[To do]
Output only the lines below that start at the line containing "- Scalar: the" and end at the line containing "- For n=123", with both ends kept.

[Records shown]

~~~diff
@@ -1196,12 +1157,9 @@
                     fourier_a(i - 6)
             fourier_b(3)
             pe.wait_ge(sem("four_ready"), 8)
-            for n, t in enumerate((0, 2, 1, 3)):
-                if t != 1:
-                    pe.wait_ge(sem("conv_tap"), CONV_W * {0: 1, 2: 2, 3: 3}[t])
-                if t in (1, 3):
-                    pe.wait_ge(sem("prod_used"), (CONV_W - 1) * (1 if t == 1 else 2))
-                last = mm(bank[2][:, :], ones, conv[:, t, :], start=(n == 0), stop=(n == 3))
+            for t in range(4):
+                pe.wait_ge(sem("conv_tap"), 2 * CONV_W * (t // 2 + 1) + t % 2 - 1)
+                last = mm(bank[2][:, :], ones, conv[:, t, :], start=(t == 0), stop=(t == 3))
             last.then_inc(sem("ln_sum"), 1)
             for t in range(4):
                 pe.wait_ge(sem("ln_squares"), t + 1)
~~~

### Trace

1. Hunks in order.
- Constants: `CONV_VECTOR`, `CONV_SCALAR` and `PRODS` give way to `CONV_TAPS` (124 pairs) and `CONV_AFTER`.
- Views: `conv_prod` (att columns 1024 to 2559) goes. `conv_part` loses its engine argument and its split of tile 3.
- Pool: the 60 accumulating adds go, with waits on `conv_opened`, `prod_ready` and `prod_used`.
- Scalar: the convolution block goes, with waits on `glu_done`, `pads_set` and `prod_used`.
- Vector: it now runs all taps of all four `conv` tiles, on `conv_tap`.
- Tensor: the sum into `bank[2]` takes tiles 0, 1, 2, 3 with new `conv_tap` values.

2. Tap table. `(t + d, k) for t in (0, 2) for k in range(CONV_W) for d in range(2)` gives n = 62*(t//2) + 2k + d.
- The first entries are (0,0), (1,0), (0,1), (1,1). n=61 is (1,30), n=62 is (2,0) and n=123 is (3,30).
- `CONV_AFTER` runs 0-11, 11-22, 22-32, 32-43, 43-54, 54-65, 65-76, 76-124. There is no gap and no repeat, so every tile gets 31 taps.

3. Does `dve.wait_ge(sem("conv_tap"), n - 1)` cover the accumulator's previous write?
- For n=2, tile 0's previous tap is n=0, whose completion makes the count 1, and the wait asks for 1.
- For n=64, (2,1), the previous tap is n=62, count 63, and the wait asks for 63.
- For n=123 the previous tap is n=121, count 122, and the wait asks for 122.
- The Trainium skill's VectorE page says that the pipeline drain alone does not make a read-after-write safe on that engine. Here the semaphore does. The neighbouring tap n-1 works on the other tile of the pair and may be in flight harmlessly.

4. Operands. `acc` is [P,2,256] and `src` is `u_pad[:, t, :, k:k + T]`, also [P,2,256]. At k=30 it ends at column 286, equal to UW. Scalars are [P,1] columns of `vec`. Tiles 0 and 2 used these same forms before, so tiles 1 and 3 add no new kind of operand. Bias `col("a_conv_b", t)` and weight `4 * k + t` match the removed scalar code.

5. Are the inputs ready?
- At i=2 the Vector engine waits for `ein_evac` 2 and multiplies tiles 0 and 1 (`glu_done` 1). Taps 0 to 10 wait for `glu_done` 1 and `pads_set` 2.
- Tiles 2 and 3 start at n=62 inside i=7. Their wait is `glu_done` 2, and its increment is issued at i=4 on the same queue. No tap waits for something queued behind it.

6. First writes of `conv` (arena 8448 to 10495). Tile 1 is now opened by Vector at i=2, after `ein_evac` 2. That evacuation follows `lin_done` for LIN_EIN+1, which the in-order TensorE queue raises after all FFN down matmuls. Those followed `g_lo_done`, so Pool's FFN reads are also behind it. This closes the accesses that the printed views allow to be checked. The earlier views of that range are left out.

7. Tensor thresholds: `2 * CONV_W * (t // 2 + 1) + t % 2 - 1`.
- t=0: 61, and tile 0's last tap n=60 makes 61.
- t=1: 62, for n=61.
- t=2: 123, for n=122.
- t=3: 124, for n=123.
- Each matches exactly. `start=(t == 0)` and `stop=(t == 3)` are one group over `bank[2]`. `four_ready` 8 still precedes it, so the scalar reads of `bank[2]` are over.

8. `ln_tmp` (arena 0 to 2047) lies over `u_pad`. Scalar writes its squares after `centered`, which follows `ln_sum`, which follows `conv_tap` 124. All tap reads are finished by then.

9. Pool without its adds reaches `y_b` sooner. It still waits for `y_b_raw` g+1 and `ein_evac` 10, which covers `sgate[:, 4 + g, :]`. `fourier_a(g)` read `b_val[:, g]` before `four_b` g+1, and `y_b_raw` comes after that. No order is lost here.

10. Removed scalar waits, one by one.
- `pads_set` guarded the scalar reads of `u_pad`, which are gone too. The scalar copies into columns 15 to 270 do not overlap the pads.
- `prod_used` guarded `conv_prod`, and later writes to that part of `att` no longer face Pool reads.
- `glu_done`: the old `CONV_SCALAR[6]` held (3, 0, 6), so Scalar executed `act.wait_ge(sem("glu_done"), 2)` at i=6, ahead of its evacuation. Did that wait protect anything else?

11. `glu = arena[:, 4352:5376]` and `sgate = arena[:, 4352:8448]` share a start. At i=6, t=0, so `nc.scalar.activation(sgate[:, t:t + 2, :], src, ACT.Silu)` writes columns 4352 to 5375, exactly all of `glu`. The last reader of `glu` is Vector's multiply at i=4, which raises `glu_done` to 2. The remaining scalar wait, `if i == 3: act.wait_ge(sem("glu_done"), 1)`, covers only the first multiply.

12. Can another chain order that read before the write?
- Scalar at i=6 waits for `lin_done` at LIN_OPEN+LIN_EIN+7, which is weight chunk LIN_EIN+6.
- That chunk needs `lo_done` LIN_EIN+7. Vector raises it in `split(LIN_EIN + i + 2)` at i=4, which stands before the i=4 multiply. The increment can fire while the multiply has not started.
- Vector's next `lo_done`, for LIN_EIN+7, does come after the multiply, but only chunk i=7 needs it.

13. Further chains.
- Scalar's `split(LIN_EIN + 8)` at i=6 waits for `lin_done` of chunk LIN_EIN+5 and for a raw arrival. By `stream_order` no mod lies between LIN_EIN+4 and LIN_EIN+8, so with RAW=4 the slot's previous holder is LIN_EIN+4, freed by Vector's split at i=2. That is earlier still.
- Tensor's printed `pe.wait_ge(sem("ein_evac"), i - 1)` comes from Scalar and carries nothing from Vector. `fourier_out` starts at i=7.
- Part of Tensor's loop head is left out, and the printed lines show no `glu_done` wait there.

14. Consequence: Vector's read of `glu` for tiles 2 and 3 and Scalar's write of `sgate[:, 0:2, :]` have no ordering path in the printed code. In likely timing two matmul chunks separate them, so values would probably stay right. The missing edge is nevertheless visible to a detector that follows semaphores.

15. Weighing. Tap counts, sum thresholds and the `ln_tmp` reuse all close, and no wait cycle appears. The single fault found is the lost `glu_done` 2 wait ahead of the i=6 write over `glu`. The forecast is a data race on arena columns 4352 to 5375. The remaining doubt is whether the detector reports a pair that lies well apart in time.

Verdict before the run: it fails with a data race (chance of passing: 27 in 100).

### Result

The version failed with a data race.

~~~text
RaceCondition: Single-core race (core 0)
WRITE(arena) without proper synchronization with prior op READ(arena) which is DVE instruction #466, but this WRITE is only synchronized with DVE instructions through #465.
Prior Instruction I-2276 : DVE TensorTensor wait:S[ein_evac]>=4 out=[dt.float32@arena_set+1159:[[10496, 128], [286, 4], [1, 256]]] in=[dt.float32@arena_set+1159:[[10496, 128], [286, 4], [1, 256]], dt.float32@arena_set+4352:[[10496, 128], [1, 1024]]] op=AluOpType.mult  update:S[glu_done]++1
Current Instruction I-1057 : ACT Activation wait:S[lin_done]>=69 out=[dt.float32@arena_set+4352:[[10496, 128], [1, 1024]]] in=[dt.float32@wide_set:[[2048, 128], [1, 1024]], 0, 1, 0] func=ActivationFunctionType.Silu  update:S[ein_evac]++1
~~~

[Written reply]
- Scalar: the convolution block goes, with waits on `glu_done`, `pads_set` and `prod_used`.
- Vector: it now runs all taps of all four `conv` tiles, on `conv_tap`.
- Tensor: the sum into `bank[2]` takes tiles 0, 1, 2, 3 with new `conv_tap` values.

2. Tap table. `(t + d, k) for t in (0, 2) for k in range(CONV_W) for d in range(2)` gives n = 62*(t//2) + 2k + d.
- The first entries are (0,0), (1,0), (0,1), (1,1). n=61 is (1,30), n=62 is (2,0) and n=123 is (3,30).
- `CONV_AFTER` runs 0-11, 11-22, 22-32, 32-43, 43-54, 54-65, 65-76, 76-124. There is no gap and no repeat, so every tile gets 31 taps.

3. Does `dve.wait_ge(sem("conv_tap"), n - 1)` cover the accumulator's previous write?
- For n=2, tile 0's previous tap is n=0, whose completion makes the count 1, and the wait asks for 1.
- For n=64, (2,1), the previous tap is n=62, count 63, and the wait asks for 63.
- For n=123 the previous tap is n=121, count 122, and the wait asks for 122.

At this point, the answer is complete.